Excerpts from a dataset
▬▬▬▬▬▬

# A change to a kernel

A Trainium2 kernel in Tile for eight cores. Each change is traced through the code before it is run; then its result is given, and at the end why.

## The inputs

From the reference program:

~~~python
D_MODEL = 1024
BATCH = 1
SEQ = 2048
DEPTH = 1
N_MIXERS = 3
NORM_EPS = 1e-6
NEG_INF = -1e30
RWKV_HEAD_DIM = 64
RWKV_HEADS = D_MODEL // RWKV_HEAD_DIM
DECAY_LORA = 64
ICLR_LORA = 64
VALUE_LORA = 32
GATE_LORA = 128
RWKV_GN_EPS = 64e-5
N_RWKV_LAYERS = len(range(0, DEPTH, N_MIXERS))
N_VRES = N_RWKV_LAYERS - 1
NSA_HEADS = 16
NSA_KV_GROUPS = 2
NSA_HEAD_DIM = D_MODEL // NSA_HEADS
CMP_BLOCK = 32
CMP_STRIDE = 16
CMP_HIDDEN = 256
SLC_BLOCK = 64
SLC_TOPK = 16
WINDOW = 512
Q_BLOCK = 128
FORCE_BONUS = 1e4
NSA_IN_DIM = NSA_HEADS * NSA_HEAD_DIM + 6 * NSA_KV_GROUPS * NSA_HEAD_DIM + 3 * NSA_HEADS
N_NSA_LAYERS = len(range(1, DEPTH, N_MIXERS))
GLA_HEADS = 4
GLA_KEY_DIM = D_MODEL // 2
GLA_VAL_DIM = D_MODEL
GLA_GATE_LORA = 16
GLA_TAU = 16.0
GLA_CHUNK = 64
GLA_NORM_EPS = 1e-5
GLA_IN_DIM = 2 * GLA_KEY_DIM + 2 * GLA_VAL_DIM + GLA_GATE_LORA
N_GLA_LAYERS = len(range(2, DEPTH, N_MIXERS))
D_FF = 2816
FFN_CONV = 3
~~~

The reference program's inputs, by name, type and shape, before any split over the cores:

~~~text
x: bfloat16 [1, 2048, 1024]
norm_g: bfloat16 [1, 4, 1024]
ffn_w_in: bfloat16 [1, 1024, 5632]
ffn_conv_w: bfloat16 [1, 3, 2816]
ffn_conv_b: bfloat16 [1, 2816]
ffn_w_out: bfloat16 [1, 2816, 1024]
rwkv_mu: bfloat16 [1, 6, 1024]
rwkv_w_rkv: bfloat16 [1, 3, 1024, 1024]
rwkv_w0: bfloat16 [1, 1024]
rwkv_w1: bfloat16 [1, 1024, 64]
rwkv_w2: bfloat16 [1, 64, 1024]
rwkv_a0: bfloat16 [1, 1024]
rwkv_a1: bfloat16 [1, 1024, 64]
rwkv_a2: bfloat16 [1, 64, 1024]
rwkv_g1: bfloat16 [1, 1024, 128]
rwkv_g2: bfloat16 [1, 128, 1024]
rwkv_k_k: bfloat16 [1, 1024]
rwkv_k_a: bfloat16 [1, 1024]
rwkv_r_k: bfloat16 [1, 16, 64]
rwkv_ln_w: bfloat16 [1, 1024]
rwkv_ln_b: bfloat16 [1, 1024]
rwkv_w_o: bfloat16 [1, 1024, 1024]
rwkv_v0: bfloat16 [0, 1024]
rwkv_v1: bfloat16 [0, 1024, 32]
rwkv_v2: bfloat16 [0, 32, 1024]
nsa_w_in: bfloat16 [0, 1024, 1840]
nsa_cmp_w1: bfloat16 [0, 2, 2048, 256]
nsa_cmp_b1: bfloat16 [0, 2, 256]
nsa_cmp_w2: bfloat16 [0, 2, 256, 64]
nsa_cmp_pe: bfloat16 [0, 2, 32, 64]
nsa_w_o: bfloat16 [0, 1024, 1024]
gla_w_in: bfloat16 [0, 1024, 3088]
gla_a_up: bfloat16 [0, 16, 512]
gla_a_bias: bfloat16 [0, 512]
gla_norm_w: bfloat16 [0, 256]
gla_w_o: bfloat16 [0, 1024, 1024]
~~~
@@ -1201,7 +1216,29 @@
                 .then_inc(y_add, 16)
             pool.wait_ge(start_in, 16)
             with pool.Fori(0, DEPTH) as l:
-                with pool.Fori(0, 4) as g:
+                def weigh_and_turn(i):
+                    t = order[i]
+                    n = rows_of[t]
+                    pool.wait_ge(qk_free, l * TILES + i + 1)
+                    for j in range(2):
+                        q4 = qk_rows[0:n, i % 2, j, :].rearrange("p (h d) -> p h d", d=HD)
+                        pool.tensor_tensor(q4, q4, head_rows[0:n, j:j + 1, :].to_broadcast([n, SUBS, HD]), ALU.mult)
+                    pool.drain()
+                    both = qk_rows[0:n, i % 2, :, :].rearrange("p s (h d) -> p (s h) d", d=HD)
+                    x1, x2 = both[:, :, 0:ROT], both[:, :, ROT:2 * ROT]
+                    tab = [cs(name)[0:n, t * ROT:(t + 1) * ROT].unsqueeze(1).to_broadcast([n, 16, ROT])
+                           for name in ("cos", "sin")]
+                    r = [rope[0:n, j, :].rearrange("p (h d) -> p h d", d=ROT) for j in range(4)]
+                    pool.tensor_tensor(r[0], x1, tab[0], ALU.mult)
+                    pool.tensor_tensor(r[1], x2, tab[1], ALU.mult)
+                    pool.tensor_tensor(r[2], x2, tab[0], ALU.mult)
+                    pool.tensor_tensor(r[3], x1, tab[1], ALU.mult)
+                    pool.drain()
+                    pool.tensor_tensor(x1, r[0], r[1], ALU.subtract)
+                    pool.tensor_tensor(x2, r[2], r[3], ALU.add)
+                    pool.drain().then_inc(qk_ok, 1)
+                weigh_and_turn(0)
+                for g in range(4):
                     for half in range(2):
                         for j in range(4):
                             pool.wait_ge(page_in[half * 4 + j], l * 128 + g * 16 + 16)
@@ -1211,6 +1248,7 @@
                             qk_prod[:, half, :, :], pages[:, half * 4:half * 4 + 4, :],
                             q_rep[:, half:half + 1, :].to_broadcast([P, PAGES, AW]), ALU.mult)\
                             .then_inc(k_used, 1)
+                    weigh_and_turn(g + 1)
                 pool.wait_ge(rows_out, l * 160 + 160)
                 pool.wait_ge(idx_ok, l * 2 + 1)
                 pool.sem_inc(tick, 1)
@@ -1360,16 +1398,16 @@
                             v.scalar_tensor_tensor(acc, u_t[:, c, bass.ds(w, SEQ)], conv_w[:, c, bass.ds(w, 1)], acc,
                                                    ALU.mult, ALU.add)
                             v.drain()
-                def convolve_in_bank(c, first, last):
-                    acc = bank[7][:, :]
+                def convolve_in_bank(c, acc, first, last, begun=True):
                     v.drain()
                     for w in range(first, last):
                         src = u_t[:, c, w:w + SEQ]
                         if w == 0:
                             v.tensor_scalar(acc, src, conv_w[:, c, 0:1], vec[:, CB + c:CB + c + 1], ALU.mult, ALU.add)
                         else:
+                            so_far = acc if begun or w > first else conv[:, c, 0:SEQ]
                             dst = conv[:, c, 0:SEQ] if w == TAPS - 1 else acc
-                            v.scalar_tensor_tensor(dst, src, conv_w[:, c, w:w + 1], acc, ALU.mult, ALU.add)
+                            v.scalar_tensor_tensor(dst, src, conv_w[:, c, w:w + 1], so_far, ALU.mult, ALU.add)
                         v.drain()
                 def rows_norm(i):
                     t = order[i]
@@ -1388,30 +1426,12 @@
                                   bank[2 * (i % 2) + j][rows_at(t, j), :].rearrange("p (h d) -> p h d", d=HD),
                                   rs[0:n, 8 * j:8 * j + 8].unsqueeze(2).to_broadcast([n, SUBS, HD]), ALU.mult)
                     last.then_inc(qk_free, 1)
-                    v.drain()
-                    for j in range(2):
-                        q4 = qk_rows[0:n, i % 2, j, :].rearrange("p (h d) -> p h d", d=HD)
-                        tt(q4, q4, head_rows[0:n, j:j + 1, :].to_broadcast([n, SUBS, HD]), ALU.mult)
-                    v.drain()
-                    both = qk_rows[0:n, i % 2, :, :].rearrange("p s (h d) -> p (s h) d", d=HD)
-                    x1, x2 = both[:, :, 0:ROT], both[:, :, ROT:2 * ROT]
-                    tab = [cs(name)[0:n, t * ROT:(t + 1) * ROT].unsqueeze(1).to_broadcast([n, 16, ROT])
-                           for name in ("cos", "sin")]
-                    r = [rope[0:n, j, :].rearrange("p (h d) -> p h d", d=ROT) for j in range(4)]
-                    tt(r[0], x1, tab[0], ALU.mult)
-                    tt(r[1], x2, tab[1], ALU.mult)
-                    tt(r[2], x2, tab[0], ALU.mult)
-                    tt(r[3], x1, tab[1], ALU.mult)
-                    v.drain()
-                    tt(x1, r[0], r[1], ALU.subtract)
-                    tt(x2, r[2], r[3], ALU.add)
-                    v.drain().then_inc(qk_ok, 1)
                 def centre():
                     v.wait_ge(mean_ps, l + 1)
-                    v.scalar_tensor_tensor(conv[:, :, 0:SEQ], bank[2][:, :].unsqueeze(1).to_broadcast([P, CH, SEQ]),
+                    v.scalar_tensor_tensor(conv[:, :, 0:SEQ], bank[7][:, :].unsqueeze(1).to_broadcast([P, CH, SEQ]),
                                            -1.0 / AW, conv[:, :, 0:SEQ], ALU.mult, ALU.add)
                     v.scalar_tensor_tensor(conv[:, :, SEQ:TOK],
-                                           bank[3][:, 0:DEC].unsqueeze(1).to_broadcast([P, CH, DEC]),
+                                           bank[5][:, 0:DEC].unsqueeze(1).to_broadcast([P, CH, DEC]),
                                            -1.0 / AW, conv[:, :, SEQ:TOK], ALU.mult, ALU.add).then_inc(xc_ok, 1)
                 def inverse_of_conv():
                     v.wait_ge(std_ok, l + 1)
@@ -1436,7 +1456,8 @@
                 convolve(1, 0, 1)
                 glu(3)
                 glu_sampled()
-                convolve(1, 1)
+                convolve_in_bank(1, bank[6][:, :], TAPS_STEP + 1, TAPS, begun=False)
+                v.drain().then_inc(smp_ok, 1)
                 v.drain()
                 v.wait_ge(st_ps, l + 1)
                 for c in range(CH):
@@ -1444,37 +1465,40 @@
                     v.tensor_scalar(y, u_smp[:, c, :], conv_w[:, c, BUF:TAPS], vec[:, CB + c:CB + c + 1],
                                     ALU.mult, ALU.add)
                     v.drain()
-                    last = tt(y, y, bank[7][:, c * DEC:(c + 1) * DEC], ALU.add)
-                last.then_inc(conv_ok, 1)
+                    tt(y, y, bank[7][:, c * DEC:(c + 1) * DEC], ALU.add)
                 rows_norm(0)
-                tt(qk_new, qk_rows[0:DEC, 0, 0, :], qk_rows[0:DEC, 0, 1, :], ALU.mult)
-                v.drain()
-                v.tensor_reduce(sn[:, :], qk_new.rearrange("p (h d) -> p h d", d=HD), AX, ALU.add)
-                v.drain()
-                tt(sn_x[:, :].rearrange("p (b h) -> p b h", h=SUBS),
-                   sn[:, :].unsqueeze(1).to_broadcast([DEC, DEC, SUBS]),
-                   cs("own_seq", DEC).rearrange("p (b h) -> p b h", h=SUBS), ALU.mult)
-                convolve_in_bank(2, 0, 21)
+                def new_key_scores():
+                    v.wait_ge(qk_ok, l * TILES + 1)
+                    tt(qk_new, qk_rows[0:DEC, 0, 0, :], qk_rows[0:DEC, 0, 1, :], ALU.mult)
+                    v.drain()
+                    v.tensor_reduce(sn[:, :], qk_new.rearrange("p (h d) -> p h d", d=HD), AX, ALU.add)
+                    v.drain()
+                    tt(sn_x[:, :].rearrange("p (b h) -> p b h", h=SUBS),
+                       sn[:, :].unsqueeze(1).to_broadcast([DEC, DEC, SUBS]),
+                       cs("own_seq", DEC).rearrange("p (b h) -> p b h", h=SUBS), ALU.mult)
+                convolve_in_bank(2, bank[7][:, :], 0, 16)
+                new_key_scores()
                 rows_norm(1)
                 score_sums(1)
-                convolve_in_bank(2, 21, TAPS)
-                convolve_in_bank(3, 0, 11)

▬▬▬▬▬▬

- _PROBLEM STATEMENT_
Scan the entries above and report the number of lines that contain the word "begun", with no added text.

- _RESPONSE TO THE EXERCISE_
3